What you are asked to do: Lines before the one containing "for name, factor" are to be skipped; reproduce that line and the rest of the records below exactly.

The data:
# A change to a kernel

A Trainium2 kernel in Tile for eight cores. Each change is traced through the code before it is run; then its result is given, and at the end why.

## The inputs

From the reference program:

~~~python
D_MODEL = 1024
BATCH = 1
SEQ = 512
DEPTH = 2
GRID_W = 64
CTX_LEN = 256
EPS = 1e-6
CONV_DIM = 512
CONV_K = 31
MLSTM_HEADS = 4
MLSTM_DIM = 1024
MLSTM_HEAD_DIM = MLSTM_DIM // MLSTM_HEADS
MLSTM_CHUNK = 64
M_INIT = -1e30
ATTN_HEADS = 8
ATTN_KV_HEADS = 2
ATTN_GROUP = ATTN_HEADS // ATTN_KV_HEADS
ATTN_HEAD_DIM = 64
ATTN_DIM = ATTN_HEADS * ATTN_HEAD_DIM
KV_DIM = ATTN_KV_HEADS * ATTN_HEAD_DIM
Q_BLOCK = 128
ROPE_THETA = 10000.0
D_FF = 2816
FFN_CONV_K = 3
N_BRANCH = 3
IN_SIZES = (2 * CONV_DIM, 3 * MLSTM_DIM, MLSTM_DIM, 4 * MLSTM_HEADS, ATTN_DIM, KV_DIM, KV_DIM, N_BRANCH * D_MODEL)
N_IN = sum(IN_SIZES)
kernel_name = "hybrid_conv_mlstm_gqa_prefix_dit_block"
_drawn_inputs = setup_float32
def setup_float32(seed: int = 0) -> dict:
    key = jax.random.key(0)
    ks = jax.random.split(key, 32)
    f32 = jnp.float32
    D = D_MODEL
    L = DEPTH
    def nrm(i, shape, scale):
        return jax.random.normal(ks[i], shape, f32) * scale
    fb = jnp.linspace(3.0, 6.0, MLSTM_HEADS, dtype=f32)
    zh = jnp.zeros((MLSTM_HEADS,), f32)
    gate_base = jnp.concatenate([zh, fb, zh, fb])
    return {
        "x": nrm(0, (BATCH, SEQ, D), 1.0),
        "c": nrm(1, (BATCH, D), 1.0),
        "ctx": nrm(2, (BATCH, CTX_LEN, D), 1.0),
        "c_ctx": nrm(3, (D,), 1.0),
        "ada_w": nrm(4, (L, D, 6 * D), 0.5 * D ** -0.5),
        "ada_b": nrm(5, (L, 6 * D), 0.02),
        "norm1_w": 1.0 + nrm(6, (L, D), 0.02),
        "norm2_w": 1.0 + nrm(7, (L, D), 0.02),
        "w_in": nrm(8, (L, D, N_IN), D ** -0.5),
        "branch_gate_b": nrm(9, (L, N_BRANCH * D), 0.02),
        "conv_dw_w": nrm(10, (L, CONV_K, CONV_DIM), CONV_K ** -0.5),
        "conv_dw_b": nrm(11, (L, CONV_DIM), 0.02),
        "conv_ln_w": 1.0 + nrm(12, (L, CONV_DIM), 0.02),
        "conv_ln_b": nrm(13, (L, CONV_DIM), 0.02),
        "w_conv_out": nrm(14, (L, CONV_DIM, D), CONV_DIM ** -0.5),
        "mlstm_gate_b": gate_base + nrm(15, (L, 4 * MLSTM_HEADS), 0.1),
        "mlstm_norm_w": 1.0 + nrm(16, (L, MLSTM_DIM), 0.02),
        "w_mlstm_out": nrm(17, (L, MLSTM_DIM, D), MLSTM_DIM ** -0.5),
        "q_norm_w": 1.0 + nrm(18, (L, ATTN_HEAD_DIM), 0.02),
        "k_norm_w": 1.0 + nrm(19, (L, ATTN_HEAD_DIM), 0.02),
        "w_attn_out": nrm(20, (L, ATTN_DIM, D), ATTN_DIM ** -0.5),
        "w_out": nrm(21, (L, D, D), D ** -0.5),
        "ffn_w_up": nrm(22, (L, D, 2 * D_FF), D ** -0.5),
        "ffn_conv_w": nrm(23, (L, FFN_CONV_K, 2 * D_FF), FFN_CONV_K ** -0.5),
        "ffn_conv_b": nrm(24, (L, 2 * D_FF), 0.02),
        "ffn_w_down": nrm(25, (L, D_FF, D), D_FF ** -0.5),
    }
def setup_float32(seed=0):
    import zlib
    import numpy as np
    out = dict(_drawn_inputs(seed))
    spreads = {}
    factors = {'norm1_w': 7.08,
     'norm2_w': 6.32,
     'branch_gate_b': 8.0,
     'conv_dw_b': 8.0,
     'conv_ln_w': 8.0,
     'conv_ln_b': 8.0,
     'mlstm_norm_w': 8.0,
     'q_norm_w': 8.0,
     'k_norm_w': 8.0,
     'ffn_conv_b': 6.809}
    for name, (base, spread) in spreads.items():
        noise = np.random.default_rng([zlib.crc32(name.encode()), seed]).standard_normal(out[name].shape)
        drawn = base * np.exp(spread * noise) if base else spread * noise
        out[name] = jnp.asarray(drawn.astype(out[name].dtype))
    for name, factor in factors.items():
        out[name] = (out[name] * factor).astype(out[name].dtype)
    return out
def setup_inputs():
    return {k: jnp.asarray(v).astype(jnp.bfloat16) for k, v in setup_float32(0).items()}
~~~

Solved exercise:
    for name, factor in factors.items():
        out[name] = (out[name] * factor).astype(out[name].dtype)
    return out
def setup_inputs():
    return {k: jnp.asarray(v).astype(jnp.bfloat16) for k, v in setup_float32(0).items()}
~~~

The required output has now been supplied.